-------- PROVIDED ENTRIES --------

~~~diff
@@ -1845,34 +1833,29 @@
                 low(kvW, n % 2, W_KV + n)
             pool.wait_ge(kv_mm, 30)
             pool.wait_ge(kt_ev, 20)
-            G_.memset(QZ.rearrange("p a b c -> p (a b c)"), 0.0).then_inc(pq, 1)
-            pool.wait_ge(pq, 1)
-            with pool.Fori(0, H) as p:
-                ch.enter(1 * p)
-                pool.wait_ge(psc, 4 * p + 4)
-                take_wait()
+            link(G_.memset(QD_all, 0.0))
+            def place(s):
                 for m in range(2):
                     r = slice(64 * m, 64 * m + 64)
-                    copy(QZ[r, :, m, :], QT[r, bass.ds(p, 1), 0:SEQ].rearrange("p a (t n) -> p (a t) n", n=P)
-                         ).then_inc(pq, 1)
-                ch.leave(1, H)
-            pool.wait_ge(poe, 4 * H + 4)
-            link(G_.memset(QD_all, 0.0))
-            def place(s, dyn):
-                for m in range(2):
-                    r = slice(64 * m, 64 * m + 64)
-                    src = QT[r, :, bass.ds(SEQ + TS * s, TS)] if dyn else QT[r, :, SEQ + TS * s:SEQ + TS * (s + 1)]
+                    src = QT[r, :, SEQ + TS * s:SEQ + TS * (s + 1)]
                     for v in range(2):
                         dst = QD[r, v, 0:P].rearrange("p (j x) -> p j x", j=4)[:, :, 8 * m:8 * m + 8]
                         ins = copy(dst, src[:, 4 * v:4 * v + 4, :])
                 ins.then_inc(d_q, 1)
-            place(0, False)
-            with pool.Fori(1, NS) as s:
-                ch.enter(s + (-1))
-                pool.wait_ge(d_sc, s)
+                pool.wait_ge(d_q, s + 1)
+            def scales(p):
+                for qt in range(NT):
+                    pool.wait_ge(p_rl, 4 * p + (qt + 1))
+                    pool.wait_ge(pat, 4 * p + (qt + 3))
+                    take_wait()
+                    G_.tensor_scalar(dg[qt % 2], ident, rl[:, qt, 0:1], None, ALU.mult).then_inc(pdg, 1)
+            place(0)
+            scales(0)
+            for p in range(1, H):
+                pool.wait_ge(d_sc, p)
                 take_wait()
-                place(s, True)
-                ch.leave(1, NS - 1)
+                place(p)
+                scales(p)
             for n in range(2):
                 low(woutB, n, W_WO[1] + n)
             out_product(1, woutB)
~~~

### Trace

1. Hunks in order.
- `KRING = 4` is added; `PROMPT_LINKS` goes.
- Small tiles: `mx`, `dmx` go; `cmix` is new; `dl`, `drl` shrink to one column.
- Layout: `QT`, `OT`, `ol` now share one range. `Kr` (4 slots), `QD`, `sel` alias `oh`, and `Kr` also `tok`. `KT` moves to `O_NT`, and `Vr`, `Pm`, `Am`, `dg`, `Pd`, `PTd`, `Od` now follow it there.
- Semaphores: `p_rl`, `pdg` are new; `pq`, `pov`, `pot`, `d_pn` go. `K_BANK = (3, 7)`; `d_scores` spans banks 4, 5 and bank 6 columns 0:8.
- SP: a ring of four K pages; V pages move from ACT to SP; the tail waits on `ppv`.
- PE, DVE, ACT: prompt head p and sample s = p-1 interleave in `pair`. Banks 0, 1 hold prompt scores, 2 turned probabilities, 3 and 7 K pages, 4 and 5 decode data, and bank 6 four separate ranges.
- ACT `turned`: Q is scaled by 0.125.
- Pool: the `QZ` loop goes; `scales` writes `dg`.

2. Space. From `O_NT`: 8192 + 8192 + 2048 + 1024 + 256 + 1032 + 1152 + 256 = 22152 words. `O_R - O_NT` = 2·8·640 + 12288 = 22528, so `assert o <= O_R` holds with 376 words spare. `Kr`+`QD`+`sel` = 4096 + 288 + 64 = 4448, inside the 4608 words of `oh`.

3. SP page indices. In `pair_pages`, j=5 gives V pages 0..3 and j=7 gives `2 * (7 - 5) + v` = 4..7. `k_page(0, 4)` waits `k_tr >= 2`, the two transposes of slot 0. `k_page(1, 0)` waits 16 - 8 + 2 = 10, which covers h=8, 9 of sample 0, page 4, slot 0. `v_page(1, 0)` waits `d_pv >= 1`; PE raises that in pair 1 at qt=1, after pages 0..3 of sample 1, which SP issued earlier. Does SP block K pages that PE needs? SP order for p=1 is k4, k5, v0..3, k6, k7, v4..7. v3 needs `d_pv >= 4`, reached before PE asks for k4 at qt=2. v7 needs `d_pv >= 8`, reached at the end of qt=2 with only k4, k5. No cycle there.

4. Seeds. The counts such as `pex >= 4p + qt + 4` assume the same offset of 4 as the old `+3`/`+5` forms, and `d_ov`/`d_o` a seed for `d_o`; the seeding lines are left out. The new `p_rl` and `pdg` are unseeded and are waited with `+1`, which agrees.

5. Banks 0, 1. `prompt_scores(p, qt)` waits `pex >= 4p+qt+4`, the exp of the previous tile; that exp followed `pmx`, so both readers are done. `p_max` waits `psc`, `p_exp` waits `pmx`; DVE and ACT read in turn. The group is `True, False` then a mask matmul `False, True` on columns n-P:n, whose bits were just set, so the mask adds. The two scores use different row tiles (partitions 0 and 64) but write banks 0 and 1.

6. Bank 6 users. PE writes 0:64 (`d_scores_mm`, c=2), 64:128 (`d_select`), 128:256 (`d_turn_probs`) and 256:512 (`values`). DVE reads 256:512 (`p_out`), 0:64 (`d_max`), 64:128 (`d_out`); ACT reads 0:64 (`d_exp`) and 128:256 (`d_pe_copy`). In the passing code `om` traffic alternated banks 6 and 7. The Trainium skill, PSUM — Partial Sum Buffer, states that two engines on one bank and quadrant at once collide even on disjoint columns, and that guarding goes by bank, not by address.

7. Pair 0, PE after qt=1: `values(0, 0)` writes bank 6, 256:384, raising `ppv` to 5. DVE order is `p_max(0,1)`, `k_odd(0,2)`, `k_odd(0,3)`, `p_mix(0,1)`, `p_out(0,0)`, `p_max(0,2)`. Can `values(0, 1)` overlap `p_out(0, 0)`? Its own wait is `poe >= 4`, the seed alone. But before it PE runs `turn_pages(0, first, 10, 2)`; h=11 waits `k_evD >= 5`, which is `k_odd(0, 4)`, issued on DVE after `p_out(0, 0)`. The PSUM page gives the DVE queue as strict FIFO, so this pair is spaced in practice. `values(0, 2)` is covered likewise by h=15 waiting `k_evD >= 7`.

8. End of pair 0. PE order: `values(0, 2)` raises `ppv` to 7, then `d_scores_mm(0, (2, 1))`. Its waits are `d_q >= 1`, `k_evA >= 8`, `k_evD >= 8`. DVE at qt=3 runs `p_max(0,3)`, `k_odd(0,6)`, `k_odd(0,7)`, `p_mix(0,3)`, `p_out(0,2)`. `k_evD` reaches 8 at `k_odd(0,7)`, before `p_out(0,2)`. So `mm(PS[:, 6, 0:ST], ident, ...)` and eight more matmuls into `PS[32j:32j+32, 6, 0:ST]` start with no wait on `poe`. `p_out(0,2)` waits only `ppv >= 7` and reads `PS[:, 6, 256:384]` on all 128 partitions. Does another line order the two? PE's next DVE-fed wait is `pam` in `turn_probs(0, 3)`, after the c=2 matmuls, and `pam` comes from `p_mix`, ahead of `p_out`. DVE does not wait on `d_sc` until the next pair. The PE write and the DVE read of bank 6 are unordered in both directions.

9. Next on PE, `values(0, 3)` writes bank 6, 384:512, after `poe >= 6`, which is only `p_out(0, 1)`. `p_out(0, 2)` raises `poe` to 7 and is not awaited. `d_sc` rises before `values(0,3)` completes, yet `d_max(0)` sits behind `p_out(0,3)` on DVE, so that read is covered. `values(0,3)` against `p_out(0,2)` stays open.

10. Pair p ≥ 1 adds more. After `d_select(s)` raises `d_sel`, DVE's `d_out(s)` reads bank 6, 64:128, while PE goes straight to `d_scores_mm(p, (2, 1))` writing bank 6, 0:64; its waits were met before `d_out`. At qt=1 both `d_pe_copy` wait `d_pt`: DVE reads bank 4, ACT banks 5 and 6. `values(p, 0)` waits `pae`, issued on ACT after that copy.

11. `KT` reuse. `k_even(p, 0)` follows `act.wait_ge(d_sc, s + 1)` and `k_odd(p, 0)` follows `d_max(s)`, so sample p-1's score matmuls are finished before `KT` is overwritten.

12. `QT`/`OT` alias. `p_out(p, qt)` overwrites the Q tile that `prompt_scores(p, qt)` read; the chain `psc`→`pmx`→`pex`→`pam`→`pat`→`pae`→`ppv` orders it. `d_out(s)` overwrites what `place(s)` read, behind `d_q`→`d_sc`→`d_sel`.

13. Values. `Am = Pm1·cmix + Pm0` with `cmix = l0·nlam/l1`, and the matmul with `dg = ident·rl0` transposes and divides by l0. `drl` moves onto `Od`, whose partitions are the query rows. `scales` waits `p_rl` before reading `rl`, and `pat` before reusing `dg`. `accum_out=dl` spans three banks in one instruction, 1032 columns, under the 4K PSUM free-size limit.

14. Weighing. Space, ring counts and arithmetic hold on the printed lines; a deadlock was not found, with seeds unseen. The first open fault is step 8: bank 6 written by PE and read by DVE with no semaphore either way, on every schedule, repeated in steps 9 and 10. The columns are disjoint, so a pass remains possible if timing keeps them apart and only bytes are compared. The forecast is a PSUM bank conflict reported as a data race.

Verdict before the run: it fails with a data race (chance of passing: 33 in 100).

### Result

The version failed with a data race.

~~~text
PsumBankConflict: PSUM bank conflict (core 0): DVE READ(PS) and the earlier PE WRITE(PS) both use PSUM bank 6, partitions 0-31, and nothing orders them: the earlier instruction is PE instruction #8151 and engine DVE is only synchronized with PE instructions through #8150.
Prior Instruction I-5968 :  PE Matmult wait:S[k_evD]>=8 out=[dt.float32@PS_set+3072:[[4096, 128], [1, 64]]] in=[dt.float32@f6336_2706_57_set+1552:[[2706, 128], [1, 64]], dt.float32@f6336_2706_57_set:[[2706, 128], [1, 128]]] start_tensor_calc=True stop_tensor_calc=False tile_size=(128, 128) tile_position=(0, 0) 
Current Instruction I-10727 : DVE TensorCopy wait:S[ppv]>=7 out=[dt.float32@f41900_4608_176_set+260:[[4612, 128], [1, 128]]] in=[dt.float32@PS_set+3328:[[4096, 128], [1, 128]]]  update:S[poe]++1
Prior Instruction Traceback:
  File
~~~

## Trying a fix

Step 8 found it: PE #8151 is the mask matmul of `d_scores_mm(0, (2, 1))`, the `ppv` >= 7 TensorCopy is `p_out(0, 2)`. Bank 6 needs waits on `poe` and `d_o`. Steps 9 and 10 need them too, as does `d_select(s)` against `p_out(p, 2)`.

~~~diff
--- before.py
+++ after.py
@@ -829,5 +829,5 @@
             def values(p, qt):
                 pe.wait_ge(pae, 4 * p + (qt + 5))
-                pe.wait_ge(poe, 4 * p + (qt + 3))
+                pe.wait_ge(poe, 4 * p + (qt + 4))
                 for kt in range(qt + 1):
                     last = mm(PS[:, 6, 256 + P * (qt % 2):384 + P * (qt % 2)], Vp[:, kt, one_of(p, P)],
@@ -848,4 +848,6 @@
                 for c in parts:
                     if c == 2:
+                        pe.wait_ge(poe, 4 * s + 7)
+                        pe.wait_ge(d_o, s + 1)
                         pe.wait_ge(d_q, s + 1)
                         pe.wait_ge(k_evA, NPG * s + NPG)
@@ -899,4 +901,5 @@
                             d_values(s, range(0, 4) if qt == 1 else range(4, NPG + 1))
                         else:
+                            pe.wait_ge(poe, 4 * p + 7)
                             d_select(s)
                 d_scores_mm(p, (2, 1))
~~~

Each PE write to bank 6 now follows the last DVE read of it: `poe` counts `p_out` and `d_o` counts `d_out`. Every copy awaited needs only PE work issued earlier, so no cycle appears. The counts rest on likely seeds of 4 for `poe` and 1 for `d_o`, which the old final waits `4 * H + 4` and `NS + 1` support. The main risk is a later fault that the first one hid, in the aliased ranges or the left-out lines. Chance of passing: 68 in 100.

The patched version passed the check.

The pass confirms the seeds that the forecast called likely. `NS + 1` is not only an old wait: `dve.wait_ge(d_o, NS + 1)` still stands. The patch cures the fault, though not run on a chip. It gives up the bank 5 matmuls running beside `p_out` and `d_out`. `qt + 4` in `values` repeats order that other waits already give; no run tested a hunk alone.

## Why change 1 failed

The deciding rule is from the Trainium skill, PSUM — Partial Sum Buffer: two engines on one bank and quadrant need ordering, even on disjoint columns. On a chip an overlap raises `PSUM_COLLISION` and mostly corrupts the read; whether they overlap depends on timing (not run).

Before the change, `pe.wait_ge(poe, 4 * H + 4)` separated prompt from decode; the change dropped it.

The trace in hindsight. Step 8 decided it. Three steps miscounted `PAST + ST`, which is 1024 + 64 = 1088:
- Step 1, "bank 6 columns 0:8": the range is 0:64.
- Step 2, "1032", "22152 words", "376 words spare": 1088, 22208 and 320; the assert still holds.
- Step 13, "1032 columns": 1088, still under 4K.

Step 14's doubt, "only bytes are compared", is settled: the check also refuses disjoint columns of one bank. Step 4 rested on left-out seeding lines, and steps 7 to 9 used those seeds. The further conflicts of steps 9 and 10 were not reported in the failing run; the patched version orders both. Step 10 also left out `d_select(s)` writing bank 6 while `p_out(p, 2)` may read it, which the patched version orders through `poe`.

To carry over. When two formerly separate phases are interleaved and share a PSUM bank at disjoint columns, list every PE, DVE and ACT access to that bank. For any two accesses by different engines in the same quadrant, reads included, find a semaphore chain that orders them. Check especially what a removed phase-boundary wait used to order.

--------

Look through the material above and print exactly the lines from the one containing "Verdict before the" to the one containing "PsumBankConflict: PSUM bank", both included, and nothing more.

TASK ANSWER:
Verdict before the run: it fails with a data race (chance of passing: 33 in 100).

### Result

The version failed with a data race.

~~~text
PsumBankConflict: PSUM bank conflict (core 0): DVE READ(PS) and the earlier PE WRITE(PS) both use PSUM bank 6, partitions 0-31, and nothing orders them: the earlier instruction is PE instruction #8151 and engine DVE is only synchronized with PE instructions through #8150.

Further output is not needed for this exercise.